Saved data entries

- Opening Delimiter -

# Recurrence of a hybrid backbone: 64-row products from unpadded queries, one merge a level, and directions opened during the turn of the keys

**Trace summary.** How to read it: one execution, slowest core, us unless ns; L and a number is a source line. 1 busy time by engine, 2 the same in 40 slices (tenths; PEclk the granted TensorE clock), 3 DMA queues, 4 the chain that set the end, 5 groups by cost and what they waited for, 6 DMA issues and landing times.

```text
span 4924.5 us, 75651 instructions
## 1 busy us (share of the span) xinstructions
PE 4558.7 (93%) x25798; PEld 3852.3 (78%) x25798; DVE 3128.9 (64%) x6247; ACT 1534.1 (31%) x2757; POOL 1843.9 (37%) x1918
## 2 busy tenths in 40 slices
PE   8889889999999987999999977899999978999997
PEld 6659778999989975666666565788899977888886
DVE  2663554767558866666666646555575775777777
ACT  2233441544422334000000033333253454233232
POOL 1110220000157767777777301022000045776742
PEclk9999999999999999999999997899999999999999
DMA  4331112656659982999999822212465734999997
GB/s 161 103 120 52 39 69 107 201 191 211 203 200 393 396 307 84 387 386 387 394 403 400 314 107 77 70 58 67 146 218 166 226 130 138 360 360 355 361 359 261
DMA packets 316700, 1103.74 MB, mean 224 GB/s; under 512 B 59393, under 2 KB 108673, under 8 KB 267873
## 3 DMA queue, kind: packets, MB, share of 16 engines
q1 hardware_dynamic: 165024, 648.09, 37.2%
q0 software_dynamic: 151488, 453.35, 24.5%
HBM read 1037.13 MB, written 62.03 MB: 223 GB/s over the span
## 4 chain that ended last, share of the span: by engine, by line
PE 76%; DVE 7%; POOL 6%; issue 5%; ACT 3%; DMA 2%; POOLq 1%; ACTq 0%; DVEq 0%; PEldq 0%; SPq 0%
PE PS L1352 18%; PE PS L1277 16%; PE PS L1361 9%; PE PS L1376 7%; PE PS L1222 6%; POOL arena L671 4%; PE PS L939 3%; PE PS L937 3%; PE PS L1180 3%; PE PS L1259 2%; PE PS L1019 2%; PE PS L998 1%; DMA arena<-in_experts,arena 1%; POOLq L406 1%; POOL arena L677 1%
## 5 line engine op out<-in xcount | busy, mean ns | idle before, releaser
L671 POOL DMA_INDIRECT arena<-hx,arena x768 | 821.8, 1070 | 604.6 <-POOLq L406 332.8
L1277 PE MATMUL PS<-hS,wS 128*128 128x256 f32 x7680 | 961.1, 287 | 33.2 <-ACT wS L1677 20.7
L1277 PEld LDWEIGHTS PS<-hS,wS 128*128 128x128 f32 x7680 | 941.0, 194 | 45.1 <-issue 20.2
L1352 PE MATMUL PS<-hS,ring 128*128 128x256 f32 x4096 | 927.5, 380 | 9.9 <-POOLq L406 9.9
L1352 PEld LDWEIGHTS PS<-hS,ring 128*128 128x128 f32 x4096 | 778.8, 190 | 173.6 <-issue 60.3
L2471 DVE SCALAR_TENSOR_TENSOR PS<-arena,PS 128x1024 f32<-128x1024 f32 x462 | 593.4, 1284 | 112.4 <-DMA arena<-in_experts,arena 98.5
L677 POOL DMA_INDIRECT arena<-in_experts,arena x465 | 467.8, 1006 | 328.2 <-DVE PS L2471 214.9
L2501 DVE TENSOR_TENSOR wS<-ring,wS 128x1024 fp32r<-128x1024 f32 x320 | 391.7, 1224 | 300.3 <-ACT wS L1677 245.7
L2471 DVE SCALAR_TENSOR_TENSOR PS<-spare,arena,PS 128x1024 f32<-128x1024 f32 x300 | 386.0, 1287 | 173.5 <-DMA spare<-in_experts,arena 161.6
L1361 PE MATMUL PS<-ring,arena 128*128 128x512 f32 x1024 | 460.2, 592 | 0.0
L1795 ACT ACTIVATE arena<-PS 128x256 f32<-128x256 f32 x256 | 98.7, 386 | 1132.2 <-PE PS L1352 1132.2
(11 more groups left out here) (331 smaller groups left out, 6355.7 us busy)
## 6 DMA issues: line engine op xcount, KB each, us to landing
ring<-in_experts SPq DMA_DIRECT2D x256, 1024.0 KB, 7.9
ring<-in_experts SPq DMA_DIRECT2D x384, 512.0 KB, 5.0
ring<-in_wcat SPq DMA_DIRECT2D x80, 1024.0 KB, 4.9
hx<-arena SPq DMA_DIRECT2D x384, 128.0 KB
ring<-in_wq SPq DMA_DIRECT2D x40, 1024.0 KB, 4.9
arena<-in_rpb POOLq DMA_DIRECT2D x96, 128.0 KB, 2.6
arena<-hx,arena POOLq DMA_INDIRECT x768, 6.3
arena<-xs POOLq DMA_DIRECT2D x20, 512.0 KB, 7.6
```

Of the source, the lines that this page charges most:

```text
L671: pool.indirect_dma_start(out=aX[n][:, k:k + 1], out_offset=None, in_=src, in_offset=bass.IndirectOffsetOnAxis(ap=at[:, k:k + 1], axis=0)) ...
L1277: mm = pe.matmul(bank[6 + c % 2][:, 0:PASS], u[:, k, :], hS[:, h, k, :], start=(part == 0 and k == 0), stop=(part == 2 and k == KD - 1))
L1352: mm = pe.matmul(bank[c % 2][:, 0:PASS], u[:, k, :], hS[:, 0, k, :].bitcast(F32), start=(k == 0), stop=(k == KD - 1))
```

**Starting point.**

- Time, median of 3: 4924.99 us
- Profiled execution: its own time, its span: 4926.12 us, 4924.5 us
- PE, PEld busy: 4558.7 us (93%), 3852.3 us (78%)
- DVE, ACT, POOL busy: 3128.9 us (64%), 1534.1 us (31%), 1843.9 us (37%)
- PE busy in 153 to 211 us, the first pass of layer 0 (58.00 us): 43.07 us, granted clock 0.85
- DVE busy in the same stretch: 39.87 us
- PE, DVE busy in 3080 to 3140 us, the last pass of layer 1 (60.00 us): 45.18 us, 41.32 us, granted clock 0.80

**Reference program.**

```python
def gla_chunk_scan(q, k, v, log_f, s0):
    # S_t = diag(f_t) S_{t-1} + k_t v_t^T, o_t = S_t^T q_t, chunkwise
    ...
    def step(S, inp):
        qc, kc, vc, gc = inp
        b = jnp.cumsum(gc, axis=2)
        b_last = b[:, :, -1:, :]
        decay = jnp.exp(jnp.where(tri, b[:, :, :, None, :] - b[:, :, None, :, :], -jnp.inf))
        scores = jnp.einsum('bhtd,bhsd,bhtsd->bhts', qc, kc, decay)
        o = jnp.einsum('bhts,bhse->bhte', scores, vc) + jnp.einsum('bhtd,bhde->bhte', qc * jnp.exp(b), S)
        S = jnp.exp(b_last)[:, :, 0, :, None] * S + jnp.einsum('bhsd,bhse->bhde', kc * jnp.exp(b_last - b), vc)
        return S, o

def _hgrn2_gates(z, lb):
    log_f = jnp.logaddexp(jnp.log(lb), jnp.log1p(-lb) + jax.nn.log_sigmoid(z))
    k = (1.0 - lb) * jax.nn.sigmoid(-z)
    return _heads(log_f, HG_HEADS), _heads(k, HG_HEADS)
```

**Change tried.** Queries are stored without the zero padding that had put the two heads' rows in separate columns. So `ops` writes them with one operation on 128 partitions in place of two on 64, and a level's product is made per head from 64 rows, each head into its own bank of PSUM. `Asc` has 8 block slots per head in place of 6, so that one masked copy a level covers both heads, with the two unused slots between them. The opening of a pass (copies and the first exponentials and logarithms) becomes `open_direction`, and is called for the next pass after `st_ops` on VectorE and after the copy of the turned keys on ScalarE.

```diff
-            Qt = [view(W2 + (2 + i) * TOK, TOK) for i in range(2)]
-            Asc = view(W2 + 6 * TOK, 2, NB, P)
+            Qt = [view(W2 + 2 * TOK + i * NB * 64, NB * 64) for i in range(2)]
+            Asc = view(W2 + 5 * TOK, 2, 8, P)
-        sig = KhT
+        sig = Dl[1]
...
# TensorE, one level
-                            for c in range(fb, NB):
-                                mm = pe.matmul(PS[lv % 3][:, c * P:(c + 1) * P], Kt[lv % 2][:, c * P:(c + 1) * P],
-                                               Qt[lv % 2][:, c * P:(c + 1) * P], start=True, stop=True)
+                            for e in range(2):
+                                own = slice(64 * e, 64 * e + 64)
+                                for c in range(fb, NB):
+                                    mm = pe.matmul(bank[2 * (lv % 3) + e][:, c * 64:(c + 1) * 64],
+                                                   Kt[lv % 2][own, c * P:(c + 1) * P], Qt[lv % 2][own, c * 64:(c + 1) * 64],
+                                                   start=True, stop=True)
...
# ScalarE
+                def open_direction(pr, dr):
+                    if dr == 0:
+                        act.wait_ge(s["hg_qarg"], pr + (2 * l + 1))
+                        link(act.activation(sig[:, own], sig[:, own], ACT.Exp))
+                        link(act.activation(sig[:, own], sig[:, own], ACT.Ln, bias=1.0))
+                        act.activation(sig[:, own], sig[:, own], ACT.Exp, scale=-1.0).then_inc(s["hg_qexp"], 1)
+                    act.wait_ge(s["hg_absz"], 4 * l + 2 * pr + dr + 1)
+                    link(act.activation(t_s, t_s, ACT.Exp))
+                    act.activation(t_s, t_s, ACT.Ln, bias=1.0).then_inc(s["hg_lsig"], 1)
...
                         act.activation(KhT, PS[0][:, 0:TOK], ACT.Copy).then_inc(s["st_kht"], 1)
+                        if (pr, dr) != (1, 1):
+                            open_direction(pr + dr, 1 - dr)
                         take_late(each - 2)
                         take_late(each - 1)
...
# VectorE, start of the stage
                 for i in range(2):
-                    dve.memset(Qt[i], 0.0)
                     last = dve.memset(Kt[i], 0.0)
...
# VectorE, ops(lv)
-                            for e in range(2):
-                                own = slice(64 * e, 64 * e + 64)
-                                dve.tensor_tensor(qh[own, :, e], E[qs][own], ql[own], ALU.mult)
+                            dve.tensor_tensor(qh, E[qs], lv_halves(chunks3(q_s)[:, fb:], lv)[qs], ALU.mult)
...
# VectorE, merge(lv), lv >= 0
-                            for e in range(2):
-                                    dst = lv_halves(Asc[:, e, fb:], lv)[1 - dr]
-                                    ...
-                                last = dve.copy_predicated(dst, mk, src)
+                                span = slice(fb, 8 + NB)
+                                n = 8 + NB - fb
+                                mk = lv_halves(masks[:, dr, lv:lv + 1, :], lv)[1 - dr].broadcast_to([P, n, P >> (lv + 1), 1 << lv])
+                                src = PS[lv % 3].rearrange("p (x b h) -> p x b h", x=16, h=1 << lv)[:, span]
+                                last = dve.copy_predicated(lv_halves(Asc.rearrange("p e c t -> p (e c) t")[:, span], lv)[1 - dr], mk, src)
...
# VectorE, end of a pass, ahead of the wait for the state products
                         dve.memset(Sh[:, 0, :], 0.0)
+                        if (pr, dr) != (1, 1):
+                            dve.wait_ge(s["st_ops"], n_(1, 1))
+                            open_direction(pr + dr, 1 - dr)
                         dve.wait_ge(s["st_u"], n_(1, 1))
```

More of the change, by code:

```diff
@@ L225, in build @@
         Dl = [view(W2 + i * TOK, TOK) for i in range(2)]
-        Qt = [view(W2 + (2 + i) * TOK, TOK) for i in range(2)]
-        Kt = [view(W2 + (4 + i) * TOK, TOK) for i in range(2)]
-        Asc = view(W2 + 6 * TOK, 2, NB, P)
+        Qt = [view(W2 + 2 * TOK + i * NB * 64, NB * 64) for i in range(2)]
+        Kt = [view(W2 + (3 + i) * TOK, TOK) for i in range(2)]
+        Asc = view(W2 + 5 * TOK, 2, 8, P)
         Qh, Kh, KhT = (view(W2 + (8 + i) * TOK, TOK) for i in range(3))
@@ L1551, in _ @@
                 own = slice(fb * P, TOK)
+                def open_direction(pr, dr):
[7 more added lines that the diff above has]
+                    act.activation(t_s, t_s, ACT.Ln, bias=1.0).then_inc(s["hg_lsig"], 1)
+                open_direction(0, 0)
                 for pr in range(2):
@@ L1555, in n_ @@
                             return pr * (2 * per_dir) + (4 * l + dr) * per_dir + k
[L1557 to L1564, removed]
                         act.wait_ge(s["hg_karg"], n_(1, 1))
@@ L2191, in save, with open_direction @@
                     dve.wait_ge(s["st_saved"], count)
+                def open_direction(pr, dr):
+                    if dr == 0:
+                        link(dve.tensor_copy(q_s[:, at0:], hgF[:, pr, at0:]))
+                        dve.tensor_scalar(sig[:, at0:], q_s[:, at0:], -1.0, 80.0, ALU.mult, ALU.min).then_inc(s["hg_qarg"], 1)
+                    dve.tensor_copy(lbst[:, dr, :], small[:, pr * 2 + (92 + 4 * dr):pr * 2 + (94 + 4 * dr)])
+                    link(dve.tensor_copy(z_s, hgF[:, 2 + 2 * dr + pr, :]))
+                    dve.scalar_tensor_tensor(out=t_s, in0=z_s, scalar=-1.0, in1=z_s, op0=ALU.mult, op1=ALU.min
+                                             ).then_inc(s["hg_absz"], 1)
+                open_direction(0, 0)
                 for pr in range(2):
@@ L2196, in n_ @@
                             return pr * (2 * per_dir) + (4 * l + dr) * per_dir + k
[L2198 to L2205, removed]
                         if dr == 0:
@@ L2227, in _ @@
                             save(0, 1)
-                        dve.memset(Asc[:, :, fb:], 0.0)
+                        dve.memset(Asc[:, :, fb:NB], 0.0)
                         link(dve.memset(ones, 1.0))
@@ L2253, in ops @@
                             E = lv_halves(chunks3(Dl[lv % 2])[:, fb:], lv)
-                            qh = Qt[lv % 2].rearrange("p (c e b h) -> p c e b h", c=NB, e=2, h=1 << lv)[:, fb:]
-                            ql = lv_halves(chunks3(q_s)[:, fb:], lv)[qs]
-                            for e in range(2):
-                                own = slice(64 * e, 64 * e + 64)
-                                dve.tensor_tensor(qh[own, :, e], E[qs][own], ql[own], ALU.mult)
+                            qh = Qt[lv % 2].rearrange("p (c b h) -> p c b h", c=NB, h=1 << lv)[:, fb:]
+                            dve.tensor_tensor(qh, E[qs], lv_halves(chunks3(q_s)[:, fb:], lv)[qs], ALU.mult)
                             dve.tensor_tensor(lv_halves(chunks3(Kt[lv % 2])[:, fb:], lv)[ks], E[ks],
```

- Closing Delimiter -

Among the lines above, which contain the word "True"? Copy every one.

-                                               Qt[lv % 2][:, c * P:(c + 1) * P], start=True, stop=True)
+                                                   start=True, stop=True)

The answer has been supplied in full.